TASK TO COMPLETE. Give every line of the material again, exactly as written.

#### RECORDS TO USE

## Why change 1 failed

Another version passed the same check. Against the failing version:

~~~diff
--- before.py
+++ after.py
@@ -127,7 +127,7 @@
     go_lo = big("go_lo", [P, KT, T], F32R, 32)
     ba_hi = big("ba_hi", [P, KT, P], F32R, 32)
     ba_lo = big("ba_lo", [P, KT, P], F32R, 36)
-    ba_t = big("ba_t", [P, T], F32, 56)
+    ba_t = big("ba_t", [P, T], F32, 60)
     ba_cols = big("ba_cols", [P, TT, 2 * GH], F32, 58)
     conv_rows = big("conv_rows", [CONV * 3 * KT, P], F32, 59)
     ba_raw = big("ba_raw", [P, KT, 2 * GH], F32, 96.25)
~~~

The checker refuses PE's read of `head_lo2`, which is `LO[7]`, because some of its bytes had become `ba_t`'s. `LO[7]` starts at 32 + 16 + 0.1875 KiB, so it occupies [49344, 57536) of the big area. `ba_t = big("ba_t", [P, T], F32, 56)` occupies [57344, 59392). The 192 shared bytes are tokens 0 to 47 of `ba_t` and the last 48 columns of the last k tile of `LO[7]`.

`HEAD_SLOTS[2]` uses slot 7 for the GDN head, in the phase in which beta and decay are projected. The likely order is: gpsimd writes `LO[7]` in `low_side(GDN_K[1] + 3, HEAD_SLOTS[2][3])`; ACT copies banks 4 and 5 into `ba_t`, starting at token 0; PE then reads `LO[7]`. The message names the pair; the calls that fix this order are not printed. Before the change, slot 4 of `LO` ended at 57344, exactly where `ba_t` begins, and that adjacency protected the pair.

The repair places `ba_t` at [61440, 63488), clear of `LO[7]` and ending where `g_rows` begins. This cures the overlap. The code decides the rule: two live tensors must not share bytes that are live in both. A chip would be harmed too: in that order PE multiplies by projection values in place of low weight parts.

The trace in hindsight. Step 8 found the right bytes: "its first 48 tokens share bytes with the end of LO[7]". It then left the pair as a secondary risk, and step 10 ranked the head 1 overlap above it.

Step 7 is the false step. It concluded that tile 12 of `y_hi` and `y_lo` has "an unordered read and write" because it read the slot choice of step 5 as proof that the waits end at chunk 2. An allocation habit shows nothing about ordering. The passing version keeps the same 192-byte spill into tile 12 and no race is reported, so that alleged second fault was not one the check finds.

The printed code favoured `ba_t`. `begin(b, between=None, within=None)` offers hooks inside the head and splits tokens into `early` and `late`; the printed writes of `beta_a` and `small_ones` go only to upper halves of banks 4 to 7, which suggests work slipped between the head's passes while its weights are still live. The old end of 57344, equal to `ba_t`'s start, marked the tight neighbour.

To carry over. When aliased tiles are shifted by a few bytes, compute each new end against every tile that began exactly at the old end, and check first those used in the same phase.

########

RESPONSE.
## Why change 1 failed

Another version passed the same check. Against the failing version:

~~~diff
--- before.py
+++ after.py
@@ -127,7 +127,7 @@
     go_lo = big("go_lo", [P, KT, T], F32R, 32)
     ba_hi = big("ba_hi", [P, KT, P], F32R, 32)
     ba_lo = big("ba_lo", [P, KT, P], F32R, 36)
-    ba_t = big("ba_t", [P, T], F32, 56)
+    ba_t = big("ba_t", [P, T], F32, 60)
     ba_cols = big("ba_cols", [P, TT, 2 * GH], F32, 58)
     conv_rows = big("conv_rows", [CONV * 3 * KT, P], F32, 59)
     ba_raw = big("ba_raw", [P, KT, 2 * GH], F32, 96.25)
~~~

The checker refuses PE's read of `head_lo2`, which is `LO[7]`, because some of its bytes had become `ba_t`'s. `LO[7]` starts at 32 + 16 + 0.1875 KiB, so it occupies [49344, 57536) of the big area. `ba_t = big("ba_t", [P, T], F32, 56)` occupies [57344, 59392). The 192 shared bytes are tokens 0 to 47 of `ba_t` and the last 48 columns of the last k tile of `LO[7]`.

`HEAD_SLOTS[2]` uses slot 7 for the GDN head, in the phase in which beta and decay are projected. The likely order is: gpsimd writes `LO[7]` in `low_side(GDN_K[1] + 3, HEAD_SLOTS[2][3])`; ACT copies banks 4 and 5 into `ba_t`, starting at token 0; PE then reads `LO[7]`. The message names the pair; the calls that fix this order are not printed. Before the change, slot 4 of `LO` ended at 57344, exactly where `ba_t` begins, and that adjacency protected the pair.

The repair places `ba_t` at [61440, 63488), clear of `LO[7]` and ending where `g_rows` begins. This cures the overlap. The code decides the rule: two live tensors must not share bytes that are live in both. A chip would be harmed too: in that order PE multiplies by projection values in place of low weight parts.

The trace in hindsight. Step 8 found the right bytes: "its first 48 tokens share bytes with the end of LO[7]". It then left the pair as a secondary risk, and step 10 ranked the head 1 overlap above it.

Step 7 is the false step. It concluded that tile 12 of `y_hi` and `y_lo` has "an unordered read and write" because it read the slot choice of step 5 as proof that the waits end at chunk 2. An allocation habit shows nothing about ordering. The passing version keeps the same 192-byte spill into tile 12 and no race is reported, so that alleged second fault was not one the check finds.

The printed code favoured `ba_t`. `begin(b, between=None, within=None)` offers hooks inside the head and splits tokens into `early` and `late`; the printed writes of `beta_a` and `small_ones` go only to upper halves of banks 4 to 7, which suggests work slipped between the head's passes while its weights are still live. The old end of 57344, equal to `ba_t`'s start, marked the tight neighbour.

To carry over. When aliased tiles are shifted by a few bytes, compute each new end against every tile that began exactly at the old end, and check first those used in the same phase.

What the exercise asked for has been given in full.